EXCERPTED RECORDS: Begin
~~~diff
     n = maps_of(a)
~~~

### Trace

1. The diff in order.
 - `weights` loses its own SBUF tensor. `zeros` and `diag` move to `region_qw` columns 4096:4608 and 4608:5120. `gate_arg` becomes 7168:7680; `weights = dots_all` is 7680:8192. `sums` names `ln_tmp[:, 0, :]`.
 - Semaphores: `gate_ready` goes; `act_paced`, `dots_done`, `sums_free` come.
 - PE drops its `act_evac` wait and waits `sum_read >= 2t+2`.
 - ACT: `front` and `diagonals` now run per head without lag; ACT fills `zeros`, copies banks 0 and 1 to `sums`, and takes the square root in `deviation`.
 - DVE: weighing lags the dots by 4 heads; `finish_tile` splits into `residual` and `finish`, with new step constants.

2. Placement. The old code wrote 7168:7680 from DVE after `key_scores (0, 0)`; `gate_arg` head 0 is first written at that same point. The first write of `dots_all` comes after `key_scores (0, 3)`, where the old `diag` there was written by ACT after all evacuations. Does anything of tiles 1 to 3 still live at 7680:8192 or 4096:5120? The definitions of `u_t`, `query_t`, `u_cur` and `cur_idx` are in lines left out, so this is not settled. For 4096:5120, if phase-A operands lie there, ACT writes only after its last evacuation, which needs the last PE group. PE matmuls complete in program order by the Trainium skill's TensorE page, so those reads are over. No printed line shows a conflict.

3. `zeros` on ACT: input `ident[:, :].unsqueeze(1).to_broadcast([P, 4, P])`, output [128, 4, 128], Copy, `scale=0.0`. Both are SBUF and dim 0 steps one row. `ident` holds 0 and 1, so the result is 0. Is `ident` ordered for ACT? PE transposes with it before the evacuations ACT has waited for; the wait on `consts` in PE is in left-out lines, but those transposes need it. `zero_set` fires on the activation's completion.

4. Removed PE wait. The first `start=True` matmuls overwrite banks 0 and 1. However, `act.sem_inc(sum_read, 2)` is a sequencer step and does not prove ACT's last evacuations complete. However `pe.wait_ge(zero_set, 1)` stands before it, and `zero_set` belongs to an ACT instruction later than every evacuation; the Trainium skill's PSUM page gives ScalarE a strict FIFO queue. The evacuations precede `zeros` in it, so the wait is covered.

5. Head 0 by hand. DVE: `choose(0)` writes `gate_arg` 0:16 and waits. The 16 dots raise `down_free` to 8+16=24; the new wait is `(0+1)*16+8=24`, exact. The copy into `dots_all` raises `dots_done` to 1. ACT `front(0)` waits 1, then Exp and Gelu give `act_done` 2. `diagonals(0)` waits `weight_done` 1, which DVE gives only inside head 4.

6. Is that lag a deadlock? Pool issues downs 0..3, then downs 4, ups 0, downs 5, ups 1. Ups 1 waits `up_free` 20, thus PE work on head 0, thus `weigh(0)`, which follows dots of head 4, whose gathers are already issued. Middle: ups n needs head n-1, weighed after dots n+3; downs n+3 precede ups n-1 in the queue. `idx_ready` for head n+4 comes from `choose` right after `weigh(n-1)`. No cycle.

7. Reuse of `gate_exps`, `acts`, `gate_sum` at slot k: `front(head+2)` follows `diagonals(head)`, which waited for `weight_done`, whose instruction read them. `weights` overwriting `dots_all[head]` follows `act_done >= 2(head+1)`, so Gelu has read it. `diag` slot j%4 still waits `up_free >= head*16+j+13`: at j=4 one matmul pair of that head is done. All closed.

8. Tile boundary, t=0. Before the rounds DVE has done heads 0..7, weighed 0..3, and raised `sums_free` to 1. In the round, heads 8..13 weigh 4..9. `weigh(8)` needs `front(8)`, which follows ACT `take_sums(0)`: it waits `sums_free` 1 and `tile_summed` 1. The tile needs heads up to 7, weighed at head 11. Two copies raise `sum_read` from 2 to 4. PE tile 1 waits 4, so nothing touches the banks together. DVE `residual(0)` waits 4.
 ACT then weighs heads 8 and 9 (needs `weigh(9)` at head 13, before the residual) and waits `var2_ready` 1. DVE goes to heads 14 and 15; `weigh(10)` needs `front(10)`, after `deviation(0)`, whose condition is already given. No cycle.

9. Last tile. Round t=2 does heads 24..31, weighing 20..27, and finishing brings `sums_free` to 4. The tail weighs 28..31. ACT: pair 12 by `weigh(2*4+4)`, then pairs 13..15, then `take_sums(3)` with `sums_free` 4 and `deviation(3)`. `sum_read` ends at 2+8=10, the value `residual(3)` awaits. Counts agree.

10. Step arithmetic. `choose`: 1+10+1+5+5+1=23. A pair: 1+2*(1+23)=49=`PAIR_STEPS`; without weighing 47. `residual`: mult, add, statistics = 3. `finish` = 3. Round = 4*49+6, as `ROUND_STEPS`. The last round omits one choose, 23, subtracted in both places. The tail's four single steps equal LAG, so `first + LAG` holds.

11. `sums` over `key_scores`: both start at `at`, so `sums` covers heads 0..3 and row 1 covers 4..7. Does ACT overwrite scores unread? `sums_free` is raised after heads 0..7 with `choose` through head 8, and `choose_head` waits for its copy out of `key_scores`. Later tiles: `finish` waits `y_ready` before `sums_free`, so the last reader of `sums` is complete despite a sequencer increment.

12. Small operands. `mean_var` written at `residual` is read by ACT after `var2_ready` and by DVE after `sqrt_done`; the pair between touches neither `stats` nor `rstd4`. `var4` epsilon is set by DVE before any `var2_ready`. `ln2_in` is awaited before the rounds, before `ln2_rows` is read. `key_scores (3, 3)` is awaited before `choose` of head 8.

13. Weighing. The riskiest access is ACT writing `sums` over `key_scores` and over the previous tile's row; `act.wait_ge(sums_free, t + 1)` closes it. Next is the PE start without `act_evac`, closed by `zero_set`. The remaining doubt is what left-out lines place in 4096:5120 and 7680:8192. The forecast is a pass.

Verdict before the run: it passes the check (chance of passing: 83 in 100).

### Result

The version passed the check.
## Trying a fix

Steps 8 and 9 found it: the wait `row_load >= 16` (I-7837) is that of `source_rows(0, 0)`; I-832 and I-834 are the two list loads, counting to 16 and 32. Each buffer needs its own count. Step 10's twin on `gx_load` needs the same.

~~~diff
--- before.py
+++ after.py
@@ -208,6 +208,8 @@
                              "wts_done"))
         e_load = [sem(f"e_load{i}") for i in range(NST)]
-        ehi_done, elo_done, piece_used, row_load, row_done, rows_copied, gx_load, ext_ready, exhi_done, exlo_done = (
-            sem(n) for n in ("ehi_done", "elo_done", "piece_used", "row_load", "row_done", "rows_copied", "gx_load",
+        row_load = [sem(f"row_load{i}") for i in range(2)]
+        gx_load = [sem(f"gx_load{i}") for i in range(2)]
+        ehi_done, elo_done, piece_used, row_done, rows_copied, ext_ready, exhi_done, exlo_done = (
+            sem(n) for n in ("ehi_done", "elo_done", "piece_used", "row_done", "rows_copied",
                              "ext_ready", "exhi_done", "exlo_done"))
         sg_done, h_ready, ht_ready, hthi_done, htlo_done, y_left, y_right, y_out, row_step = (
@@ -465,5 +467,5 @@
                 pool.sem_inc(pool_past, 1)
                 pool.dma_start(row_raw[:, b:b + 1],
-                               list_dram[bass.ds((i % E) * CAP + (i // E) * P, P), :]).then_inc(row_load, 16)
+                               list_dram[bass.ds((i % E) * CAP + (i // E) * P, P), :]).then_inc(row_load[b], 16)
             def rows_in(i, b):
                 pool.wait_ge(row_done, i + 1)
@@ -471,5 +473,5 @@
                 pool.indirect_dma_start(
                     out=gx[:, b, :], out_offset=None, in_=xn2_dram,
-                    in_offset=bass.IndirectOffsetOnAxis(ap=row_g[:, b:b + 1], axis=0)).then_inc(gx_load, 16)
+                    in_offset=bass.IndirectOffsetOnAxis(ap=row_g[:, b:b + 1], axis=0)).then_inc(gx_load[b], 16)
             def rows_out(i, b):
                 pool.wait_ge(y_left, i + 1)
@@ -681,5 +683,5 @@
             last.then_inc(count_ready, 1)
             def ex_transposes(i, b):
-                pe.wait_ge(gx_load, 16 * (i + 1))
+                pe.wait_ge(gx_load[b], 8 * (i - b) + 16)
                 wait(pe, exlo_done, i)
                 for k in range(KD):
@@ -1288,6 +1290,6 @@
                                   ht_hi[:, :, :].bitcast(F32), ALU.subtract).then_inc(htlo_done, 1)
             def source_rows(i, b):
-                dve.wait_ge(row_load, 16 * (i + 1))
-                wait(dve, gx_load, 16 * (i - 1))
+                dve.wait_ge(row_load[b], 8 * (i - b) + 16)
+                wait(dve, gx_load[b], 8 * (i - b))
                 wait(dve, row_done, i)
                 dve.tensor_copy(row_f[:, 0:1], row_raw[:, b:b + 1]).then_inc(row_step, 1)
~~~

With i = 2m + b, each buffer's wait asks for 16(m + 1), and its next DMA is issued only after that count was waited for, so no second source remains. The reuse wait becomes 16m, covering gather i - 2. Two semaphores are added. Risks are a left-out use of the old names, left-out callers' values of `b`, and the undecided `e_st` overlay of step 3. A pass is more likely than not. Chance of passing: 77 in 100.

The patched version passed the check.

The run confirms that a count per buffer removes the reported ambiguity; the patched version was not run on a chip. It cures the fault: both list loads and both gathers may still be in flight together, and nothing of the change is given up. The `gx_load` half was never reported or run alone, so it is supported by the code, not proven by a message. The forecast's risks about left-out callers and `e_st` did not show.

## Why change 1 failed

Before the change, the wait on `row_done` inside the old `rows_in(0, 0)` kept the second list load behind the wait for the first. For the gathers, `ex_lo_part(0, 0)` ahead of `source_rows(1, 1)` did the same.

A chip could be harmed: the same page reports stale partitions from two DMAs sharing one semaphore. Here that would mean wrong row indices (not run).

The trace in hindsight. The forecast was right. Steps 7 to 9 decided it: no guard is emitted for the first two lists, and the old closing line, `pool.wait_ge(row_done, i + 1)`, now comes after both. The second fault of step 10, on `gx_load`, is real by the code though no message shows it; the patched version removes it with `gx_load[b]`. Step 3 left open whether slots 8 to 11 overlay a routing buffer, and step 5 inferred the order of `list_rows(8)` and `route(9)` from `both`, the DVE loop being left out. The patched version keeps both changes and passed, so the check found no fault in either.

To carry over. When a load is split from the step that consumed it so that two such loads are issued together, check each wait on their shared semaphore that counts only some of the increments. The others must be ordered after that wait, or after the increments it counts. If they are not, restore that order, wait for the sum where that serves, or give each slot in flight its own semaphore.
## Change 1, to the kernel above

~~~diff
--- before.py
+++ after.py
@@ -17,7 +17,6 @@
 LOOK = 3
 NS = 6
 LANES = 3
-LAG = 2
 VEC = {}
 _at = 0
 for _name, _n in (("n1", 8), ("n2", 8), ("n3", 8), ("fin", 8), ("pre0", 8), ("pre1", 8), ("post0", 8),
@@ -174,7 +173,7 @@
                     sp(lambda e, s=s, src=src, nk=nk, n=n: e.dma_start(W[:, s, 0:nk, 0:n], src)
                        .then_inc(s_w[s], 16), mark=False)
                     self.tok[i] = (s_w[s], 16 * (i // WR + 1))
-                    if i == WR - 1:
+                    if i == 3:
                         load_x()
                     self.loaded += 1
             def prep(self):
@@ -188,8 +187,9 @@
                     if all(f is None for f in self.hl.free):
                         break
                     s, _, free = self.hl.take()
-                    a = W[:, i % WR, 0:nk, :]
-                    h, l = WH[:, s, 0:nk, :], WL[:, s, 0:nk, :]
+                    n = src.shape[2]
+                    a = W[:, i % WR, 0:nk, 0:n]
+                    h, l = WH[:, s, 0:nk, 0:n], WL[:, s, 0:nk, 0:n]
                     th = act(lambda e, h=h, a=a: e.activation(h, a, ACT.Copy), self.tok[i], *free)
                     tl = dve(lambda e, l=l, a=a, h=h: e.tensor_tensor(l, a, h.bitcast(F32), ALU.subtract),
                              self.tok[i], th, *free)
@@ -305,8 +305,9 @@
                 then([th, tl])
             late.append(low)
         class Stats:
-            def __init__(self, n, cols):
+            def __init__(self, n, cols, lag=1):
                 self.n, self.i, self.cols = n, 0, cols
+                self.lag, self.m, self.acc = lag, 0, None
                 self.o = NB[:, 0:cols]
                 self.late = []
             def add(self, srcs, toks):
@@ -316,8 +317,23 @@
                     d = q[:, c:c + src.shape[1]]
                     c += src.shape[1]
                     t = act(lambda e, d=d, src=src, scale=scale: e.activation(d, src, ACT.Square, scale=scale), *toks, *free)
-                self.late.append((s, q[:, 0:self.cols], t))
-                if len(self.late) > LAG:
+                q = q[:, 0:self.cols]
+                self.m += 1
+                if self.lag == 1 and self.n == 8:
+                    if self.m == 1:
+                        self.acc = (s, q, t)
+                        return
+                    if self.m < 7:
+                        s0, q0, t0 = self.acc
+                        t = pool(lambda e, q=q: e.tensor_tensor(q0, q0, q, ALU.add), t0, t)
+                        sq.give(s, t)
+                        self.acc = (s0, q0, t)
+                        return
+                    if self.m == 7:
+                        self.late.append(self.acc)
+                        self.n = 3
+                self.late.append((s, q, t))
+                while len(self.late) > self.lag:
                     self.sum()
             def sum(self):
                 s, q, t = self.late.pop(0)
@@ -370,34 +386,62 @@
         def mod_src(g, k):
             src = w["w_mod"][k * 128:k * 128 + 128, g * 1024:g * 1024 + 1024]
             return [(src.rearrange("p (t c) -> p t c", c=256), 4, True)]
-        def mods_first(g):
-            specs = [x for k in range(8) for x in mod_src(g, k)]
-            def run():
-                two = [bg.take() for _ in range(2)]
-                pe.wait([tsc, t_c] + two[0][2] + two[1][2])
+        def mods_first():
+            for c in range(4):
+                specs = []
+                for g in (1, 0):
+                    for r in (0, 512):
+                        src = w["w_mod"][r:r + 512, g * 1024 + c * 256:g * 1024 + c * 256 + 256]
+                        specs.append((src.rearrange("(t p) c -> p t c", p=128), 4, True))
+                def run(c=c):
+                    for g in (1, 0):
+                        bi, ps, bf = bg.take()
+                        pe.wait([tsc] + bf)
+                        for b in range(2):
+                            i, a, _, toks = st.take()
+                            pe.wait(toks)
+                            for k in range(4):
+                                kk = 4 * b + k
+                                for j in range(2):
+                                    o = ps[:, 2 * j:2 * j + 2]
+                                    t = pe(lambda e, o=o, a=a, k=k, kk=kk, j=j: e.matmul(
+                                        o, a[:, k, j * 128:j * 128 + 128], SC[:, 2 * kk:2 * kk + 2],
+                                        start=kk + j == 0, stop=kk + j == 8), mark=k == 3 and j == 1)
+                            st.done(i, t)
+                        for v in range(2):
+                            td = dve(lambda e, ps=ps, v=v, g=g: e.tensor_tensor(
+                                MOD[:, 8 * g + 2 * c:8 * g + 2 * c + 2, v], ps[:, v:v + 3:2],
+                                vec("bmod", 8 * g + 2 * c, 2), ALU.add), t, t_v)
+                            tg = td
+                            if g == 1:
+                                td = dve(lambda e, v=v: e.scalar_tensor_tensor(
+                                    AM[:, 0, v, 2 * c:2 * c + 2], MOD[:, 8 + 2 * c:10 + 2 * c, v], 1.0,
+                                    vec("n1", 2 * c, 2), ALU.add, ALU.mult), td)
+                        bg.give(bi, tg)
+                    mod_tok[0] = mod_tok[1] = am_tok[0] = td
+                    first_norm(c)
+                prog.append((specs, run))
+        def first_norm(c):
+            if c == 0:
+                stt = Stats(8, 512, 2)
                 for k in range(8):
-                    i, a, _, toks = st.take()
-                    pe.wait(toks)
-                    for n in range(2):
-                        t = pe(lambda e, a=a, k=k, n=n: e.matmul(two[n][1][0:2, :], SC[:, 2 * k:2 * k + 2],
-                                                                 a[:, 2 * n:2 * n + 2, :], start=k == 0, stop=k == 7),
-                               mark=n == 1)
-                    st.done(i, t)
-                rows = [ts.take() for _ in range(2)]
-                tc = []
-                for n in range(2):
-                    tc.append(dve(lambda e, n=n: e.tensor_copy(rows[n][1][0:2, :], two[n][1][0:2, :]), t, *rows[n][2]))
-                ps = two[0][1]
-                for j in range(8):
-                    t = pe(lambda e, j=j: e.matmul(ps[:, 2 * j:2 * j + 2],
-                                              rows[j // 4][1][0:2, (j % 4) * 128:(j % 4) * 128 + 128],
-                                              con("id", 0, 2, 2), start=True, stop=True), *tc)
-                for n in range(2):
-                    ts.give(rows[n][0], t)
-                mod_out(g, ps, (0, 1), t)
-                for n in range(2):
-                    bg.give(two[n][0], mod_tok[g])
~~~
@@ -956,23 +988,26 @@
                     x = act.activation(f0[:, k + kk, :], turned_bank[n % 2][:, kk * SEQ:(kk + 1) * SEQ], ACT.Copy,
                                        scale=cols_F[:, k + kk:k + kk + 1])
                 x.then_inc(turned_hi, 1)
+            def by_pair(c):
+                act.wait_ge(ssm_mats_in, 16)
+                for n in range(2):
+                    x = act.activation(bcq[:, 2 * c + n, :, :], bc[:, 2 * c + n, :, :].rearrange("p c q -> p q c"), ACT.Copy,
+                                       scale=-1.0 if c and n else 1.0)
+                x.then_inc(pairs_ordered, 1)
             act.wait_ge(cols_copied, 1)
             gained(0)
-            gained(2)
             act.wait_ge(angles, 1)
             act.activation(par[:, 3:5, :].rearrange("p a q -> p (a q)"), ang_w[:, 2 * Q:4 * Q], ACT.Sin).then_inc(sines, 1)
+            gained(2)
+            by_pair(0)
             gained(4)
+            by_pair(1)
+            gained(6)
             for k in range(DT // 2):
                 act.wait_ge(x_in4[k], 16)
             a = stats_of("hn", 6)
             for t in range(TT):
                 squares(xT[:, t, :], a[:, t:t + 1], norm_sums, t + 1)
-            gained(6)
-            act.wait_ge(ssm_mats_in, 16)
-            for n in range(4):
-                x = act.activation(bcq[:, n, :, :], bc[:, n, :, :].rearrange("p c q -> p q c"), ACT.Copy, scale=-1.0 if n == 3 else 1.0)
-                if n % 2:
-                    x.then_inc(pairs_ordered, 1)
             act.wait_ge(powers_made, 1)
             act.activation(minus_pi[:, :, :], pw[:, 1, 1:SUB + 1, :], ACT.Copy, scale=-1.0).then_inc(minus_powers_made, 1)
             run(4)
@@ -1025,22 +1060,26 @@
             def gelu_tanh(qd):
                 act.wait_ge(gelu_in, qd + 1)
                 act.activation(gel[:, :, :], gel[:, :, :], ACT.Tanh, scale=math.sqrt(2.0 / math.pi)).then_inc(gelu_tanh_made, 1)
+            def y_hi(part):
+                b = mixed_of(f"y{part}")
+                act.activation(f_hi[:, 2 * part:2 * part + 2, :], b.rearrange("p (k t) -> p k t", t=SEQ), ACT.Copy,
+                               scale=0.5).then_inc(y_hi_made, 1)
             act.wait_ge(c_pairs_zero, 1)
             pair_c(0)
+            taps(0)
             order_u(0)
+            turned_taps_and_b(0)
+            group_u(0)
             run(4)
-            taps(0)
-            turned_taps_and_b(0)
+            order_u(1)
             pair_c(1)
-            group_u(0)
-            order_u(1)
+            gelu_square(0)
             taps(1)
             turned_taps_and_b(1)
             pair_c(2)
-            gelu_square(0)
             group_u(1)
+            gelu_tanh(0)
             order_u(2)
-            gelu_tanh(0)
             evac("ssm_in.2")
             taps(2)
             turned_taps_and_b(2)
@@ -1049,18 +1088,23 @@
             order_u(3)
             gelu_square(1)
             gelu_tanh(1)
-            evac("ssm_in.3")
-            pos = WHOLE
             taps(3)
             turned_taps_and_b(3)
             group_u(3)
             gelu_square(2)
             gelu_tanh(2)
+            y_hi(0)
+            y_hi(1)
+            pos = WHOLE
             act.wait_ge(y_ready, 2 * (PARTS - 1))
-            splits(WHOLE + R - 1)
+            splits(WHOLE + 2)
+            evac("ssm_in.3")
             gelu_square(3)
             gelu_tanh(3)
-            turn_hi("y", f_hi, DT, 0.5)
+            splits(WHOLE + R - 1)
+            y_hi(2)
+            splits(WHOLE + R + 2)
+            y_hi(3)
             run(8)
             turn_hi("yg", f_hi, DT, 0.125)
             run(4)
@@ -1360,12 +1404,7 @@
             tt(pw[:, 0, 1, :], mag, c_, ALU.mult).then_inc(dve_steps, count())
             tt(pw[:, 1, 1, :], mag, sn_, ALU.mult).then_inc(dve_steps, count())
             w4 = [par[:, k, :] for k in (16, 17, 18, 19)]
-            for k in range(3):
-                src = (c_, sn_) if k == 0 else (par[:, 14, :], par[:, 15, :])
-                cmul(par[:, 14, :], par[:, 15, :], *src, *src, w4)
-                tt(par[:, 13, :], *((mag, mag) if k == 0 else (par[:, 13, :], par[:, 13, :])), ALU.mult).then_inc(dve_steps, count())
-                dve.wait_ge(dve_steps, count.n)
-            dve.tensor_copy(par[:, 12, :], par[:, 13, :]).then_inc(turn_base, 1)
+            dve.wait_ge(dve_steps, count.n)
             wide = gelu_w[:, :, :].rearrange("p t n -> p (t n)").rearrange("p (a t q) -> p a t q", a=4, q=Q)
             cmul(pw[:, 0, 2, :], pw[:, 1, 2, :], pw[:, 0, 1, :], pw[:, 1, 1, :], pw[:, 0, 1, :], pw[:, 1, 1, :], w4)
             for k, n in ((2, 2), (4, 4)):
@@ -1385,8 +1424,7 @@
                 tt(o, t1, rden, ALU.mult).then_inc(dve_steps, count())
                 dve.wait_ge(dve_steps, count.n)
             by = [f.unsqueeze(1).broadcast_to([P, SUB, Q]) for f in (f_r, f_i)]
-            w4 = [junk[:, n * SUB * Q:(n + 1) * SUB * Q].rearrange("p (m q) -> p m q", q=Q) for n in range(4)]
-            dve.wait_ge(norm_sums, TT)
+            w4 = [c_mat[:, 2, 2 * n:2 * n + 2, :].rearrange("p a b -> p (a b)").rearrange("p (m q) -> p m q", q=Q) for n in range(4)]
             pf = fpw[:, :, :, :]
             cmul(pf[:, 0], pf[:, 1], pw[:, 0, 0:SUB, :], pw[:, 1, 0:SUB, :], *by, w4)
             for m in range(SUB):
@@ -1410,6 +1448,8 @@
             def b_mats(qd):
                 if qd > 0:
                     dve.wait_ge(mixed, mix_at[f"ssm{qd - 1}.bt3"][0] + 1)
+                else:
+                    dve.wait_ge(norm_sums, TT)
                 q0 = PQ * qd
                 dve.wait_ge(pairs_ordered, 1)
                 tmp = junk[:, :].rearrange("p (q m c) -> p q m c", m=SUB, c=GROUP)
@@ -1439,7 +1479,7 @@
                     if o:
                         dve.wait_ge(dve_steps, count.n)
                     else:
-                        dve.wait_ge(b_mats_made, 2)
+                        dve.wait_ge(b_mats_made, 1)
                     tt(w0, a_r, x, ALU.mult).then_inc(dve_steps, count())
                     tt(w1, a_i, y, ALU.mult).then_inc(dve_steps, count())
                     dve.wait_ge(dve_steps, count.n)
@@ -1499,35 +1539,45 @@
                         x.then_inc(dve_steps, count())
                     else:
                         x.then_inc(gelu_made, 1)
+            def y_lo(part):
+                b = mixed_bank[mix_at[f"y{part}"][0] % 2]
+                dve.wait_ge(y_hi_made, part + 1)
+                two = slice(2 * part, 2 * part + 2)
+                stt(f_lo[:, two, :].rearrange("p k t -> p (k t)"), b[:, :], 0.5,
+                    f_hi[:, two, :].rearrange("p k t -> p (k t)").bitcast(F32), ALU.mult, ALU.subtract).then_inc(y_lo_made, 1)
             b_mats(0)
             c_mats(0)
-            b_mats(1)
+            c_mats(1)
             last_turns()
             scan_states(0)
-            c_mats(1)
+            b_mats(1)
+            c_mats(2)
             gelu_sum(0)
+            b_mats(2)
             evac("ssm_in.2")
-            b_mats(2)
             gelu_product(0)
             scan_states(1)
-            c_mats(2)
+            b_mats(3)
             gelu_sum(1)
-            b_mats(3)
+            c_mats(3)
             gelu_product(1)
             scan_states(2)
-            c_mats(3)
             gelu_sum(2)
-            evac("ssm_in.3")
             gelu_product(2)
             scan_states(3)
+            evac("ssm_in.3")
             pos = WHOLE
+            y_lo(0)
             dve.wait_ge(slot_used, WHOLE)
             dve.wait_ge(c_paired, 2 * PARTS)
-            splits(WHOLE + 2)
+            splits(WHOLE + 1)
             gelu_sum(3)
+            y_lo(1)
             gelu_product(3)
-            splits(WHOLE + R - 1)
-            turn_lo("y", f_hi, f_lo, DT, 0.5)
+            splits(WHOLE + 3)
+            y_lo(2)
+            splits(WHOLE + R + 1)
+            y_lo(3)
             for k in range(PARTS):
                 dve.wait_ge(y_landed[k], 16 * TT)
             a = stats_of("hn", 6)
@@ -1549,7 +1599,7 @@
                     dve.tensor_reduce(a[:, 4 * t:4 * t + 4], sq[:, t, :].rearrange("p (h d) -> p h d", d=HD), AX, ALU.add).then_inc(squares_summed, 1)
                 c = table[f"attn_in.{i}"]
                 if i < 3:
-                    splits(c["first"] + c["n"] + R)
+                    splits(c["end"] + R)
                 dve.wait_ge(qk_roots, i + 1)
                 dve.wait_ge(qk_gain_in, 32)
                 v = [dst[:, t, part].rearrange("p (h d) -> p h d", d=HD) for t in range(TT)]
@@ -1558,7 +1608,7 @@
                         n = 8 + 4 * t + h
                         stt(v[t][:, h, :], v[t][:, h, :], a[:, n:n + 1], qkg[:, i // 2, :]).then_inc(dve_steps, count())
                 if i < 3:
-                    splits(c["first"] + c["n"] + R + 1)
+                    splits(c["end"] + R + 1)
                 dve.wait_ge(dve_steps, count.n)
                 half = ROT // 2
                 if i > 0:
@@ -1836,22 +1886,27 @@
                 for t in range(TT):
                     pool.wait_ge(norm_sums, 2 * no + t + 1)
EXCERPTED RECORDS: End
### EXERCISE BRIEF
Count lines, not occurrences. State how many lines of the entries contain the word "copies", and add nothing.

### ANSWER FOR THIS EXERCISE
2